Only lines with the string "Running" matter here; gather them from the material below.
☆ ☆ ☆ ☆ ☆ ☆ ☆
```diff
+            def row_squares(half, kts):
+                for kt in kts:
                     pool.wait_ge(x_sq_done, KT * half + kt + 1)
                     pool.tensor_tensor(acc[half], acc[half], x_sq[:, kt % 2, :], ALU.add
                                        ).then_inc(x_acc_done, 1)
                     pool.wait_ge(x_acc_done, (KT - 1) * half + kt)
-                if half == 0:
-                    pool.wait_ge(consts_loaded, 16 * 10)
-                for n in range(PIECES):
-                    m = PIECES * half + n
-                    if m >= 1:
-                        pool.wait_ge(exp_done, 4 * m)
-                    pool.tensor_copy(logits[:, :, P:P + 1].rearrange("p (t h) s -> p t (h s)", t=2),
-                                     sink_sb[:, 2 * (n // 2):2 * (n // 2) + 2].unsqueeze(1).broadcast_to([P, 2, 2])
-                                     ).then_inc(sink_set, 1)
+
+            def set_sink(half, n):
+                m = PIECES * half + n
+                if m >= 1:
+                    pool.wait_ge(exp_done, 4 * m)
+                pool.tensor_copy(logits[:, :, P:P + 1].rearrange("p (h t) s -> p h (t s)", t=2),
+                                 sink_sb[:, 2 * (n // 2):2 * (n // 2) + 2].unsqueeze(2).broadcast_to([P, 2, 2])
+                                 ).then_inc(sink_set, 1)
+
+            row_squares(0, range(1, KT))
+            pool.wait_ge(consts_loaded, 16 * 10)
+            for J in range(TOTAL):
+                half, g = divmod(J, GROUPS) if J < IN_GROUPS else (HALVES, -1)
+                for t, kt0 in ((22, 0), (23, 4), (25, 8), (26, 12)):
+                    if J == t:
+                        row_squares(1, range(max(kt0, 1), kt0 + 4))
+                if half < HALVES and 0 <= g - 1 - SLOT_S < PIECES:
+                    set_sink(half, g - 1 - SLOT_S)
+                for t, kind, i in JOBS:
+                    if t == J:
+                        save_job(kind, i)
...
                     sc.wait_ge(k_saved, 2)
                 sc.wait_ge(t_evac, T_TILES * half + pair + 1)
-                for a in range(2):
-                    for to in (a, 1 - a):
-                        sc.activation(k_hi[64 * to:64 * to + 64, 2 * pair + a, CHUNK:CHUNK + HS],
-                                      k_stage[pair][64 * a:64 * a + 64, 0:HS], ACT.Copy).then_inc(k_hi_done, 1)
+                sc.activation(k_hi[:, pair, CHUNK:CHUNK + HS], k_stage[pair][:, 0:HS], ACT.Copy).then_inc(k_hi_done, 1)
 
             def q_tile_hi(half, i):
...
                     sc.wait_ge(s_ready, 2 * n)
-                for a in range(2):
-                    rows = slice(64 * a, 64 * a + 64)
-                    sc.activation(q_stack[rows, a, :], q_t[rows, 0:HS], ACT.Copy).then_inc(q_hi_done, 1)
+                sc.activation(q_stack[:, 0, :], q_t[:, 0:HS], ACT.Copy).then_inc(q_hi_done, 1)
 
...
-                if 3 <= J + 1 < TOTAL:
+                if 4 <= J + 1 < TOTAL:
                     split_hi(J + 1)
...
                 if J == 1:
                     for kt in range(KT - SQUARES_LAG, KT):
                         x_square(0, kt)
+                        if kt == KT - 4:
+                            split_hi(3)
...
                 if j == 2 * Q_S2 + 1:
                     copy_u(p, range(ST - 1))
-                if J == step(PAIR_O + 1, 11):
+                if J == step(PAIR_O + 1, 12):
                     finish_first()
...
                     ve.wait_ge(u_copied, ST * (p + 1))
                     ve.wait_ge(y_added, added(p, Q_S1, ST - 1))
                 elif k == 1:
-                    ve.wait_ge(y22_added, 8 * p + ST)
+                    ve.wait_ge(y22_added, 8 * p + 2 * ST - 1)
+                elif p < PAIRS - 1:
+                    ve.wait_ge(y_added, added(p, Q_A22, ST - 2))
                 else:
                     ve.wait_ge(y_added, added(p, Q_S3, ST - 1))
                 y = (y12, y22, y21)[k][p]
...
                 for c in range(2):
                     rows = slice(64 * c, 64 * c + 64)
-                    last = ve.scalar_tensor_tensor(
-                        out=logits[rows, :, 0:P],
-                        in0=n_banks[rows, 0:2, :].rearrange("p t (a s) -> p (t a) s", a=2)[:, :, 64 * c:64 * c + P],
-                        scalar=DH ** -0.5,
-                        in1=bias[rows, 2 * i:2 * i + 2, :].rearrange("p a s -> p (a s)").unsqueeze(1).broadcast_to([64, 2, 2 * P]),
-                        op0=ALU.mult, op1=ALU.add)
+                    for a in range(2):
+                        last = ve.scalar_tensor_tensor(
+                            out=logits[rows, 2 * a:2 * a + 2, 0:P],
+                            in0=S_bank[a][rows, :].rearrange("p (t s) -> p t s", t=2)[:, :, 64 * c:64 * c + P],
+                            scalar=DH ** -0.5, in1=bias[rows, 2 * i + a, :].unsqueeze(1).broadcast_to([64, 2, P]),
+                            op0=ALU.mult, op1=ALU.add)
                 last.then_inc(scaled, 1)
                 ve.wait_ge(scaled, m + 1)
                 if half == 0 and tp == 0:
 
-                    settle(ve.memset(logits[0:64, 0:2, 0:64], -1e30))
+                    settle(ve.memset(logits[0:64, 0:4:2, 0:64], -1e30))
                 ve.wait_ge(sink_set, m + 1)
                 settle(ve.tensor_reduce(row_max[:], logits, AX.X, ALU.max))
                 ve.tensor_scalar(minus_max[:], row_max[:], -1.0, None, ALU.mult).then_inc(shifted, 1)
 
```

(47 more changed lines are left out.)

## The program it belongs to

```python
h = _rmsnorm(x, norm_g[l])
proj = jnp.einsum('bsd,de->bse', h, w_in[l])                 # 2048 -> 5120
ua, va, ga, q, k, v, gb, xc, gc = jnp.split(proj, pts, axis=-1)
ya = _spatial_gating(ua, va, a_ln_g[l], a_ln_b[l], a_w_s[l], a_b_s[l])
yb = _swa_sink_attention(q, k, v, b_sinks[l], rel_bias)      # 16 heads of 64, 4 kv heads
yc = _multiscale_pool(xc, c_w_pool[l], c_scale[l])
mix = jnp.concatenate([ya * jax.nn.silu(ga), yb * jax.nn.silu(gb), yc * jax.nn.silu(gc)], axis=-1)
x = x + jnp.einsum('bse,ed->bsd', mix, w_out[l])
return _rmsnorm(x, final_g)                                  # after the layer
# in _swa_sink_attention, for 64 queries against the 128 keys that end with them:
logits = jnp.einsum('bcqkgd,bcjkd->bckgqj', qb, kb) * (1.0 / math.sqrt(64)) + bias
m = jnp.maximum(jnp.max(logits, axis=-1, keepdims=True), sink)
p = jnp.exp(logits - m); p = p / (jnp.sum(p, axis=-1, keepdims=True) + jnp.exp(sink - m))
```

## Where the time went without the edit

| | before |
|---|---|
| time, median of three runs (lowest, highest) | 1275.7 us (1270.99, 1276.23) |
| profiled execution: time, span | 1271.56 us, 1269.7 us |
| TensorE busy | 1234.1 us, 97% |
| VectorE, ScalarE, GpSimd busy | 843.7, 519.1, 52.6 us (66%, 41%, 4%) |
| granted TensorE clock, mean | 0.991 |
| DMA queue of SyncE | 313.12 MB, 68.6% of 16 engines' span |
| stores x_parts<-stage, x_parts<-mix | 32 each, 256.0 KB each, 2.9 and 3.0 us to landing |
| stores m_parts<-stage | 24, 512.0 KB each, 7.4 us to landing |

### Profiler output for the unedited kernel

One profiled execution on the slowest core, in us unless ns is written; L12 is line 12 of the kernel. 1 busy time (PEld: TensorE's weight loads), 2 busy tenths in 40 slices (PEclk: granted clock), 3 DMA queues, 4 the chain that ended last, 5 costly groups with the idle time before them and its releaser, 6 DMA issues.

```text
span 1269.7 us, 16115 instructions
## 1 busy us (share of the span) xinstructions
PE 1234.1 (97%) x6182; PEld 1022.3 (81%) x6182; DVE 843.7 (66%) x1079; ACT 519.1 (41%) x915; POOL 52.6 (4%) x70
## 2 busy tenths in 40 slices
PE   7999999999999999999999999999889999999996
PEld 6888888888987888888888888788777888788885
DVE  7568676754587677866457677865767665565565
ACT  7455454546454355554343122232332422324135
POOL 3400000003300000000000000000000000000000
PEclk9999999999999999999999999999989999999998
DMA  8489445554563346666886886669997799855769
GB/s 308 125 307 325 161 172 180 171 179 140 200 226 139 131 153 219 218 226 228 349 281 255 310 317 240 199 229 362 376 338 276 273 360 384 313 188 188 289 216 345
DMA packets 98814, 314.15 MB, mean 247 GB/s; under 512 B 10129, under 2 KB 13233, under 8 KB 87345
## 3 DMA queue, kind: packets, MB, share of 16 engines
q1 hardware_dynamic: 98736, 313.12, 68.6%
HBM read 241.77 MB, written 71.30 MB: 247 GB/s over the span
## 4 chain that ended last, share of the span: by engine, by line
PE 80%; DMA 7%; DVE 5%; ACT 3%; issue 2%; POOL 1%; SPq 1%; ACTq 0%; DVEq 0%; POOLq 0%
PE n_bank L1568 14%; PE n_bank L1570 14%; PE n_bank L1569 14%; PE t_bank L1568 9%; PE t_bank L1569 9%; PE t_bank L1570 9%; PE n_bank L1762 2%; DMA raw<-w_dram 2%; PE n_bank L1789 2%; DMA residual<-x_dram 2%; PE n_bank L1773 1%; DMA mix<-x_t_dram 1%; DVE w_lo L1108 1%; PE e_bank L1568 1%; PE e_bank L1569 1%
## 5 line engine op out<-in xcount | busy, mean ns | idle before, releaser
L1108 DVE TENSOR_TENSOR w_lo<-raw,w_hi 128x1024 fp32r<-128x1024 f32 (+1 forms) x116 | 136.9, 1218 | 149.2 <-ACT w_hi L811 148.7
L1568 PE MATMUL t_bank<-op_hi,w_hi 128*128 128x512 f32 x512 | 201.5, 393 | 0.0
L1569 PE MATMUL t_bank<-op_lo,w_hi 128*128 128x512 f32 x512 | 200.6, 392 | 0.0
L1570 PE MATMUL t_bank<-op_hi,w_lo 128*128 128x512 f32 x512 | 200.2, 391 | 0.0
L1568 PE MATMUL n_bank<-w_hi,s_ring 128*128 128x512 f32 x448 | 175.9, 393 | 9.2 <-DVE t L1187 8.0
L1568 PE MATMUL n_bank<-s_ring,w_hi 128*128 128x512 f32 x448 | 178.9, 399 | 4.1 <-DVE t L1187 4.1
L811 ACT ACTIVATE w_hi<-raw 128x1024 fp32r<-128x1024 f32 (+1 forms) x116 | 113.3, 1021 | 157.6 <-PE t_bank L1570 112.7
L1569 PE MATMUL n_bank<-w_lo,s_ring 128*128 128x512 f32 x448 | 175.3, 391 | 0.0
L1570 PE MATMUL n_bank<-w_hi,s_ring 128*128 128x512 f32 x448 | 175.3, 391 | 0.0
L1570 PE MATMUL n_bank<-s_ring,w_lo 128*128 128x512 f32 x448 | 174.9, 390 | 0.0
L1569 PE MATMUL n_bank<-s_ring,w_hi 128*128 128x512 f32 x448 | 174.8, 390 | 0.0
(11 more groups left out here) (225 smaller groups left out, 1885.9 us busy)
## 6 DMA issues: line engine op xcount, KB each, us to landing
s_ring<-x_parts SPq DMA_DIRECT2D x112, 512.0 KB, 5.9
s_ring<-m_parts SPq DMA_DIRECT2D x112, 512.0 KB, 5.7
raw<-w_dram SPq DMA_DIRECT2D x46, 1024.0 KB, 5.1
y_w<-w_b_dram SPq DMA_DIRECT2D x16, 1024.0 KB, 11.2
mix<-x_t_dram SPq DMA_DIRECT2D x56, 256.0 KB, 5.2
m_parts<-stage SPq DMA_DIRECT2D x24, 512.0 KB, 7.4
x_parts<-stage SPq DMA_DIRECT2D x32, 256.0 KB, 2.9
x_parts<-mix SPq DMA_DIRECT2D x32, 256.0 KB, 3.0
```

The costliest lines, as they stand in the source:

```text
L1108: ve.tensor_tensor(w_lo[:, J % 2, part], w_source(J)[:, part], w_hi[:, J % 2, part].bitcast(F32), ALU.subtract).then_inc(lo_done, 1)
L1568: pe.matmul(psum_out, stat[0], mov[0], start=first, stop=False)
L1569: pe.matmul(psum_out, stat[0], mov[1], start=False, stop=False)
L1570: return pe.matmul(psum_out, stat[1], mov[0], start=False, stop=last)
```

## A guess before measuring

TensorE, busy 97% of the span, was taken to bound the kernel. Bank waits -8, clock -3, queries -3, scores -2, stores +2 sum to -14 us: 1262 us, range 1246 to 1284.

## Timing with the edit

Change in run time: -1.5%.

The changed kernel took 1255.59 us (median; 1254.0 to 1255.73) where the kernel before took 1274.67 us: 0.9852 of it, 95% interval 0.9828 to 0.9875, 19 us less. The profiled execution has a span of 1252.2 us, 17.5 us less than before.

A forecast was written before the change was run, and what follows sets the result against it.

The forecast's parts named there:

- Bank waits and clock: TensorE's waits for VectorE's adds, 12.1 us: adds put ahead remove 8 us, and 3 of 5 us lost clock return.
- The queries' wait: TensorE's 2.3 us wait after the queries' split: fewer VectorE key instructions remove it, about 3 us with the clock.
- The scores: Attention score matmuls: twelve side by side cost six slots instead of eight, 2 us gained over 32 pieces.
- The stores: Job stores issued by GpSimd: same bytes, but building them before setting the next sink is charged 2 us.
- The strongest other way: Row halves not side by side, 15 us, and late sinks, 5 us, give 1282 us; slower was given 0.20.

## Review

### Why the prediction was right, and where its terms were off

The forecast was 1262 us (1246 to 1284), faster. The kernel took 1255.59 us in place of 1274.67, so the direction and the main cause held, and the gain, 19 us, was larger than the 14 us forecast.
☆ ☆ ☆ ☆ ☆ ☆ ☆
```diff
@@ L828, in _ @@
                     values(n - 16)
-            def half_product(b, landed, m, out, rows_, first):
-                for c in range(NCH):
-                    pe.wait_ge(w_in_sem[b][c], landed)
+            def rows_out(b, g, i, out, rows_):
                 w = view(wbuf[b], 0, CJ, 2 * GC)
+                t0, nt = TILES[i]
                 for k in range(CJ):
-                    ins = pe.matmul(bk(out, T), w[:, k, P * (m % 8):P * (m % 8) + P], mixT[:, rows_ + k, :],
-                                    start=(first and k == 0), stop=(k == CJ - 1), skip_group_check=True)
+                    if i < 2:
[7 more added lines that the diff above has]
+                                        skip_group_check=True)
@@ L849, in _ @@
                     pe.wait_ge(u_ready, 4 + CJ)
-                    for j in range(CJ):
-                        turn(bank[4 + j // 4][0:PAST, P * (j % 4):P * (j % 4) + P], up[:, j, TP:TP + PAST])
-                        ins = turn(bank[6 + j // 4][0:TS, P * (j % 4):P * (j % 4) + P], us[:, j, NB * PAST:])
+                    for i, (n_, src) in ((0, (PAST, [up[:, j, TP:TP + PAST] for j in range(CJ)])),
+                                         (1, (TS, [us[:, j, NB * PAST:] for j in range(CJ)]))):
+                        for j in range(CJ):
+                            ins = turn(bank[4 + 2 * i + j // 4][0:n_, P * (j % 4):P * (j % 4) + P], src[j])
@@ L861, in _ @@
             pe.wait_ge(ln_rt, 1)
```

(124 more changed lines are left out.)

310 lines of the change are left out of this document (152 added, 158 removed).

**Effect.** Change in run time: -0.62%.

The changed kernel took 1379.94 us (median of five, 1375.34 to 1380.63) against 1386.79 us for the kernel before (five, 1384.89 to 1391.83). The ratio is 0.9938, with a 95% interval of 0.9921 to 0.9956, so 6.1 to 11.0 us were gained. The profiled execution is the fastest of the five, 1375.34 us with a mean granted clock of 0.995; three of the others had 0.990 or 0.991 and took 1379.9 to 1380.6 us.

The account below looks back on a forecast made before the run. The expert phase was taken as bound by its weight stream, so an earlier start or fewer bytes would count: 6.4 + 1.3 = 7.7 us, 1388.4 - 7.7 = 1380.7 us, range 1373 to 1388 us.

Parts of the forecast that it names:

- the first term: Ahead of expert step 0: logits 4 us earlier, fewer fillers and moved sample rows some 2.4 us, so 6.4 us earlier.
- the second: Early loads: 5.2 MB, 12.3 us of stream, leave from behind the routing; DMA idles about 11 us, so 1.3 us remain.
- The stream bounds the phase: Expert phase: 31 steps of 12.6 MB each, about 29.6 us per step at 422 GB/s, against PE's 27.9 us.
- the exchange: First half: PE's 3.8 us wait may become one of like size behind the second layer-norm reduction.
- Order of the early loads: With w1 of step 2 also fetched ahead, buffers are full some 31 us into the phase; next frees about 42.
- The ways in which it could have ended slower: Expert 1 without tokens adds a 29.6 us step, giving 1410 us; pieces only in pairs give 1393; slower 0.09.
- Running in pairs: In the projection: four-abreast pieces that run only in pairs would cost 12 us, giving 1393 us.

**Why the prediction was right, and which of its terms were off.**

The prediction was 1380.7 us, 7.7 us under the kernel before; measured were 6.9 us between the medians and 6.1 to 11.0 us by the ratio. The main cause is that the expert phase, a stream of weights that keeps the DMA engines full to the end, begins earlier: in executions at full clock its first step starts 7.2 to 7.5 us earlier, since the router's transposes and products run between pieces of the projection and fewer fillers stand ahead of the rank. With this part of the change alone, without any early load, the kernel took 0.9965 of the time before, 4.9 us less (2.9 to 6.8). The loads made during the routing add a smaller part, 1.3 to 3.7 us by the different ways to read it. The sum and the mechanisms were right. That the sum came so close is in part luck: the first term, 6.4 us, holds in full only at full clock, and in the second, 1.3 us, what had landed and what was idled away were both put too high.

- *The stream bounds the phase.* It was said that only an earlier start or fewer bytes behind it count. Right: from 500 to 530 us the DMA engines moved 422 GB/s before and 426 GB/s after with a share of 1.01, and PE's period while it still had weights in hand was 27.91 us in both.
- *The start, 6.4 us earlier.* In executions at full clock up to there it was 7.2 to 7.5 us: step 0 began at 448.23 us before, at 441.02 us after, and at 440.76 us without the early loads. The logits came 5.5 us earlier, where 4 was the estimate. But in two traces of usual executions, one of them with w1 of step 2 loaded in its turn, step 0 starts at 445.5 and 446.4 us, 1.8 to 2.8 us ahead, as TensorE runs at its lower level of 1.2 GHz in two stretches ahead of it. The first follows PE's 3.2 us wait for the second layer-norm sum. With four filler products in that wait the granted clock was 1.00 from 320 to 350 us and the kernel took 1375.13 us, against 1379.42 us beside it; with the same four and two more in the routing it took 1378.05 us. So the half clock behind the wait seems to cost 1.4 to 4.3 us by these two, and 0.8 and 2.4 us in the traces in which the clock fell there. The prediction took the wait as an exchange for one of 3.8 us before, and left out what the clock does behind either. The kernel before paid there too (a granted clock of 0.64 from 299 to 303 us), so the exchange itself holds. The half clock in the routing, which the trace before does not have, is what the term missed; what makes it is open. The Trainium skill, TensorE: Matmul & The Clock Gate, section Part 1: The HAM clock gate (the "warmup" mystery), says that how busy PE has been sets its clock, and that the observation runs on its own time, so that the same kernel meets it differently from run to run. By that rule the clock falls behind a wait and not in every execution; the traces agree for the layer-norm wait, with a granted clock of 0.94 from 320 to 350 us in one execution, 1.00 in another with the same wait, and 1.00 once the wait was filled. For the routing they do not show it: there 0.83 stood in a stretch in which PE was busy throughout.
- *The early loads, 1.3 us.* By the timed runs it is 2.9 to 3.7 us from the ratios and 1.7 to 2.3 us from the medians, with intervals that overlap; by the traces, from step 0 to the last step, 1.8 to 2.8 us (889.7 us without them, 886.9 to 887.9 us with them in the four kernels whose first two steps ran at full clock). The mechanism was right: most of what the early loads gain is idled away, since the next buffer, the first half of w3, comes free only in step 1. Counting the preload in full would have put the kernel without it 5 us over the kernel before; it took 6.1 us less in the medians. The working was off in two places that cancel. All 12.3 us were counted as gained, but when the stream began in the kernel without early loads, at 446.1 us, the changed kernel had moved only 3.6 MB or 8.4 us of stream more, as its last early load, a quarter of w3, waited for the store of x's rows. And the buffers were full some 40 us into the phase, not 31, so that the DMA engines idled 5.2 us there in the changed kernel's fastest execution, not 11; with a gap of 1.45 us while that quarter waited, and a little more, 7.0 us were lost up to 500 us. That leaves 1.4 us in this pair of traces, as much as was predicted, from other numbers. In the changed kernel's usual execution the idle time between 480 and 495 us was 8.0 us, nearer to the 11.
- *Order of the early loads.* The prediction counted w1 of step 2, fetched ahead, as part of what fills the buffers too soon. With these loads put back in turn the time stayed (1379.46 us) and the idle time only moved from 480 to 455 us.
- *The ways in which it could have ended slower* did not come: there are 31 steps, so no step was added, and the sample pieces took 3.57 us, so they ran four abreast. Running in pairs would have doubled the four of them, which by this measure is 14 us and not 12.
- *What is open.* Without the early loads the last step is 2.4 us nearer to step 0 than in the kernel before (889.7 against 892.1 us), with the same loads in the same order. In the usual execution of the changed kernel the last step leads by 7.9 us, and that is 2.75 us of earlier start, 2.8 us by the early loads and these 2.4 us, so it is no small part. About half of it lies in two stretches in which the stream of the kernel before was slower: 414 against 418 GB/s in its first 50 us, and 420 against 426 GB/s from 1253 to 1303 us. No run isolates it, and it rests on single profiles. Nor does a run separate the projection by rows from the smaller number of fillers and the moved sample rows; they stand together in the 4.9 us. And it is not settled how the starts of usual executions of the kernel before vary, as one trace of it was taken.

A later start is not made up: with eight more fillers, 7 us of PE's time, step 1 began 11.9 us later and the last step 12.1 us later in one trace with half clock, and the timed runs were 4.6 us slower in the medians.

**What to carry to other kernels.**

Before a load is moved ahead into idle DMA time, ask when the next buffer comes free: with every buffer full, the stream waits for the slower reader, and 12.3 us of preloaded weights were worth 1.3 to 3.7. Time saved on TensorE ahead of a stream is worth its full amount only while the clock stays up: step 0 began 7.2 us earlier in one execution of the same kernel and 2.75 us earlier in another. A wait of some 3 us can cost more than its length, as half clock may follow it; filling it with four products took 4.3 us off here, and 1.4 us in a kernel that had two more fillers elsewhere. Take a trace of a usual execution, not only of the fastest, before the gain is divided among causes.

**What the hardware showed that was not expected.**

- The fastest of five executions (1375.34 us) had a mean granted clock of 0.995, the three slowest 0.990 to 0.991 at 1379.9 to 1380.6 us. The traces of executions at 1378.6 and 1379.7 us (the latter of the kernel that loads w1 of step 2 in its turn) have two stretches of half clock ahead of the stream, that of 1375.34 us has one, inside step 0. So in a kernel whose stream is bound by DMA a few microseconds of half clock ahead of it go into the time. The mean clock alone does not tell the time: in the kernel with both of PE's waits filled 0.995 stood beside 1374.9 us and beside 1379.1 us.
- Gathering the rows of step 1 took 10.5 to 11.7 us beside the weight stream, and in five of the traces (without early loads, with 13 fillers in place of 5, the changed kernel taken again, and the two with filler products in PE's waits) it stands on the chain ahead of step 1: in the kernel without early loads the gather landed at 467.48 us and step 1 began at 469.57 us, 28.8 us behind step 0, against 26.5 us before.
☆ ☆ ☆ ☆ ☆ ☆ ☆
## Answer section
- Running in pairs: In the projection: four-abreast pieces that run only in pairs would cost 12 us, giving 1393 us.
- *The ways in which it could have ended slower* did not come: there are 31 steps, so no step was added, and the sample pieces took 3.57 us, so they ran four abreast. Running in pairs would have doubled the four of them, which by this measure is 14 us and not 12.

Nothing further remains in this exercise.